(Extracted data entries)
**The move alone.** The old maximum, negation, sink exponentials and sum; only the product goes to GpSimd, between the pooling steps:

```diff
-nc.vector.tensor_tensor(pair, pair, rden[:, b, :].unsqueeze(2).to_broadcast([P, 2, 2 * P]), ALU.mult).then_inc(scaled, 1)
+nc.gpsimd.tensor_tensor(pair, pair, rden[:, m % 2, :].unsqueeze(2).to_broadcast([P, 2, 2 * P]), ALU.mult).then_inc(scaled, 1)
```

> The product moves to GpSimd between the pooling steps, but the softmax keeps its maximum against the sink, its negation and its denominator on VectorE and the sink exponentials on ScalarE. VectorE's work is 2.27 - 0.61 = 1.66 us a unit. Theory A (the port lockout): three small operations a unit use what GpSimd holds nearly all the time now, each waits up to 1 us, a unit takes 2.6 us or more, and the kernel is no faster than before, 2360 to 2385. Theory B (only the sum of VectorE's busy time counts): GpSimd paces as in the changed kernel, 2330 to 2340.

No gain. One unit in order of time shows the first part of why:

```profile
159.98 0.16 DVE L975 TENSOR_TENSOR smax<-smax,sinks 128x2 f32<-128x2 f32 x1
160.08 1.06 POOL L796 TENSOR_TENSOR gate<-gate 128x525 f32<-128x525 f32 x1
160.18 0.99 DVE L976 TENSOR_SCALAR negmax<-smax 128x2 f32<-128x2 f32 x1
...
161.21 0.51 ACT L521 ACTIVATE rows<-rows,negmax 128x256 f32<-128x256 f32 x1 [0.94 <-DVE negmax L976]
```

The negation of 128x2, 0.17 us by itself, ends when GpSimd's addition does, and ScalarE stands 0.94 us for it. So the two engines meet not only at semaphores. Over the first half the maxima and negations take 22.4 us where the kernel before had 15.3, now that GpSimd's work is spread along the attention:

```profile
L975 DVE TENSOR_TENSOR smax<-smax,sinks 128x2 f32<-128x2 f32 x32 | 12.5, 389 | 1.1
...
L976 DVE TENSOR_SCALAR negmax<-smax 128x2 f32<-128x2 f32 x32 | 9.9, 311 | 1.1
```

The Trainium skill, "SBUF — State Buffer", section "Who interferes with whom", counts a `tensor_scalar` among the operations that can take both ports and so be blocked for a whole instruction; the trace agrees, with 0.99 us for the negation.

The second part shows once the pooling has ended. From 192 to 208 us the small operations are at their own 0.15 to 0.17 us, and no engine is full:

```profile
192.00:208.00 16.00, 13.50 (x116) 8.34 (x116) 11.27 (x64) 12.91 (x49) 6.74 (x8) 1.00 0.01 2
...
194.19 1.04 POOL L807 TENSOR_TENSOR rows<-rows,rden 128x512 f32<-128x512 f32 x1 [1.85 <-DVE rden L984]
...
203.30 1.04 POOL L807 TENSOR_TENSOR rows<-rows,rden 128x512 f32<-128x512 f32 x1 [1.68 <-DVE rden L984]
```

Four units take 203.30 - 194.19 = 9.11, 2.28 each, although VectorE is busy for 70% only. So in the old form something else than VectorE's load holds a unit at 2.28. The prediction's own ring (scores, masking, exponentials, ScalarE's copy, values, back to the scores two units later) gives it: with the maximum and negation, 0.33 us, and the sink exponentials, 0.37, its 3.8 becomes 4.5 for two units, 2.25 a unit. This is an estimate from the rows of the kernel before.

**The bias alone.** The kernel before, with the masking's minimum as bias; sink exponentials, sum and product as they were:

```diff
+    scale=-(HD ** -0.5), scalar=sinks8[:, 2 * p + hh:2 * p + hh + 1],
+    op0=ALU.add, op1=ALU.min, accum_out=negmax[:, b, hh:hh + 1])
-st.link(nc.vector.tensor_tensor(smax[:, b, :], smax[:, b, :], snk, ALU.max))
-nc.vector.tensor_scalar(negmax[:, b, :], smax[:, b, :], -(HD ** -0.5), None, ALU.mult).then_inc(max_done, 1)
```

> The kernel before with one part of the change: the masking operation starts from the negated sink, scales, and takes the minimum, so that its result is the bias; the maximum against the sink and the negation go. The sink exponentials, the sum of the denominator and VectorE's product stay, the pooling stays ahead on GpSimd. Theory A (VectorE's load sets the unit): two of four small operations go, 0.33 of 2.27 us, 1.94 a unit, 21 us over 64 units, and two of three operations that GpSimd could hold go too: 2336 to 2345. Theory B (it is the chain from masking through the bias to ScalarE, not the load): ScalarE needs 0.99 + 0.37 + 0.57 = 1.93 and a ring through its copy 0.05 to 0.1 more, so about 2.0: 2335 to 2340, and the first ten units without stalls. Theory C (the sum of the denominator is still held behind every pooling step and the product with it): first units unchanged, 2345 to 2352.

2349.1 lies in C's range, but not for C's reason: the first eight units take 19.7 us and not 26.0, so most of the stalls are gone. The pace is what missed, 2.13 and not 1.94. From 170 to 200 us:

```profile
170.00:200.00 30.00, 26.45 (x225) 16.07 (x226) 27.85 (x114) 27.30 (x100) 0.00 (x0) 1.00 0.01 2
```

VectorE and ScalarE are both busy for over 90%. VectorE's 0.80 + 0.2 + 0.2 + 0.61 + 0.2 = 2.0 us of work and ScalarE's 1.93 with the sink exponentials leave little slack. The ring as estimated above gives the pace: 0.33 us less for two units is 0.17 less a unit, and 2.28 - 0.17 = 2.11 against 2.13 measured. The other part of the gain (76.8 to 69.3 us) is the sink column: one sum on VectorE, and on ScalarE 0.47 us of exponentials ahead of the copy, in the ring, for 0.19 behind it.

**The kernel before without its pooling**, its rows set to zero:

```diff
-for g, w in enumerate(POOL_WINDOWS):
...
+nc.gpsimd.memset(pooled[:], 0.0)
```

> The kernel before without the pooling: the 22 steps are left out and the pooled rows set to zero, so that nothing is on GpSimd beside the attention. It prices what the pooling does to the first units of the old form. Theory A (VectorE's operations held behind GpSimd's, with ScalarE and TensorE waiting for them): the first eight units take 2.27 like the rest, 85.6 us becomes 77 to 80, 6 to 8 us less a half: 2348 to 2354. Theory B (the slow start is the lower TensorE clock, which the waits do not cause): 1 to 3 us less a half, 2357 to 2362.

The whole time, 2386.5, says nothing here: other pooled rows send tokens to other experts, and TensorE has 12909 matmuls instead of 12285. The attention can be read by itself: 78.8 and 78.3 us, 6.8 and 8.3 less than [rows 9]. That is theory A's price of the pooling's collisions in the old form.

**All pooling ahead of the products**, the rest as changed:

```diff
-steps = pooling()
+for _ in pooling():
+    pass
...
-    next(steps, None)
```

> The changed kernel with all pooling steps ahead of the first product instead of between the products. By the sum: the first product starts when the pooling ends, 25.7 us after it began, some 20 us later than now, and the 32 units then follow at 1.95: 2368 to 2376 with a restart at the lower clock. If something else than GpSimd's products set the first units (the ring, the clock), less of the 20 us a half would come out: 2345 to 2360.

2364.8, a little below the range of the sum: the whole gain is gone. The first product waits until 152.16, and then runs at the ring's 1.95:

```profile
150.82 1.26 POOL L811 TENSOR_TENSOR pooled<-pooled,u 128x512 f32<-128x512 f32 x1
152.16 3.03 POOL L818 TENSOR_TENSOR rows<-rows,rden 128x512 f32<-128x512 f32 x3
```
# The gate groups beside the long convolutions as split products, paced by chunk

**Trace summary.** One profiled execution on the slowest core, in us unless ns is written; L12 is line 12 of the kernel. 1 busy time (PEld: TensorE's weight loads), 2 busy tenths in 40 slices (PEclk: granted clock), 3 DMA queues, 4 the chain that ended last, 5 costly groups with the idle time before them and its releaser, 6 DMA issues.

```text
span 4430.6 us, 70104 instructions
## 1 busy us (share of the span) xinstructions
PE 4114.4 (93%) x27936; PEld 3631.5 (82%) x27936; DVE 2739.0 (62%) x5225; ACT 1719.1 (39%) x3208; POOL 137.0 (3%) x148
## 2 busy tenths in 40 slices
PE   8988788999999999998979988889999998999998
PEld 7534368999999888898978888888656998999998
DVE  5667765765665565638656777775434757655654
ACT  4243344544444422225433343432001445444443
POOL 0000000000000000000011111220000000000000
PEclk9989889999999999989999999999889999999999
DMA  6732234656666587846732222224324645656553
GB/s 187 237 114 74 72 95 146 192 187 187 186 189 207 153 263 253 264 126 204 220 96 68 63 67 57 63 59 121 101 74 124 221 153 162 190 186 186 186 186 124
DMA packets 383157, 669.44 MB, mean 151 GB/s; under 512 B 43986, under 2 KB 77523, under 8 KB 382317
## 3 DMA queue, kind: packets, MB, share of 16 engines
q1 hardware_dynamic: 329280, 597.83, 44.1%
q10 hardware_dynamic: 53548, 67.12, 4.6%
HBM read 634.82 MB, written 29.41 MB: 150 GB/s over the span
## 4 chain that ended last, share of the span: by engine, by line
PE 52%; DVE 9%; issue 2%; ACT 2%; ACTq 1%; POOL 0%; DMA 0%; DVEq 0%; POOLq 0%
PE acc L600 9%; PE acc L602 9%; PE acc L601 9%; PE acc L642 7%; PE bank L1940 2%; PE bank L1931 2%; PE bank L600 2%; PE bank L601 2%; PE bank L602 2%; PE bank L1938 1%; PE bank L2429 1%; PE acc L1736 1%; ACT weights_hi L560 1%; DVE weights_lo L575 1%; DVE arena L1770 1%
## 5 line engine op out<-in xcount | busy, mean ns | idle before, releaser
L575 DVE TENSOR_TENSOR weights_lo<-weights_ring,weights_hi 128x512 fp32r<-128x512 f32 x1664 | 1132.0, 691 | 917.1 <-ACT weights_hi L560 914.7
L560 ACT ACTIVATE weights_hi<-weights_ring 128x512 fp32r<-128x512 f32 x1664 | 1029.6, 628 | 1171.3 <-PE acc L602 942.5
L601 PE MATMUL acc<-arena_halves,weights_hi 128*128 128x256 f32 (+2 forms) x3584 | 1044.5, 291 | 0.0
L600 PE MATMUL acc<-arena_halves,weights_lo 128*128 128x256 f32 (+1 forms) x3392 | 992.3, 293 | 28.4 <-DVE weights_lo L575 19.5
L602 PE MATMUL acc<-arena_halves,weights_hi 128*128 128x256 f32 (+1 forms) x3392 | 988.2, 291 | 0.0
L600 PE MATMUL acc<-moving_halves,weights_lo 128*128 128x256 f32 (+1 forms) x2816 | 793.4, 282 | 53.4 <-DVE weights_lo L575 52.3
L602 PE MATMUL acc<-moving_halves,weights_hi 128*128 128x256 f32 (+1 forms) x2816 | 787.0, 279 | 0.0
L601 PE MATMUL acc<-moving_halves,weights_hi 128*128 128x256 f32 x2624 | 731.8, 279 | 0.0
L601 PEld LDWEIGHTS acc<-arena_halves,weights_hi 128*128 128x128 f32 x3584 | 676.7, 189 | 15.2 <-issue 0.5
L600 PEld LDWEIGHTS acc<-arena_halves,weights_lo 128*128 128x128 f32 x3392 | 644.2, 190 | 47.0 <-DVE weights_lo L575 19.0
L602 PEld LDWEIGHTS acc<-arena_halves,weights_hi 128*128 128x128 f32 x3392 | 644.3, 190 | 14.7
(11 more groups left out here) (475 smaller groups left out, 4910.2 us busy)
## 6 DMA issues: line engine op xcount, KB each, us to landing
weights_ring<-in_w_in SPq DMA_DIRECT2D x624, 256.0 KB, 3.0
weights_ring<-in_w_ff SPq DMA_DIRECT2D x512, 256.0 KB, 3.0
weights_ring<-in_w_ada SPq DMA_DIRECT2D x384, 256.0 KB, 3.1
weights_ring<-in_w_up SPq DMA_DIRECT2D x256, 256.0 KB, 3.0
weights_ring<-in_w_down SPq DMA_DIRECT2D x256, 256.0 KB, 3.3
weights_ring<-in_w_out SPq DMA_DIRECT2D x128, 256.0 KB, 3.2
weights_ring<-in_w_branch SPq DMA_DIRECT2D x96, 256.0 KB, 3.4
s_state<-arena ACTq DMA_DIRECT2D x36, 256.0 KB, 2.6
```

What to produce:
Lines from the entries that contain the word "ACTIVATE" are what the answer must hold.

Response to the task:
161.21 0.51 ACT L521 ACTIVATE rows<-rows,negmax 128x256 f32<-128x256 f32 x1 [0.94 <-DVE negmax L976]
L560 ACT ACTIVATE weights_hi<-weights_ring 128x512 fp32r<-128x512 f32 x1664 | 1029.6, 628 | 1171.3 <-PE acc L602 942.5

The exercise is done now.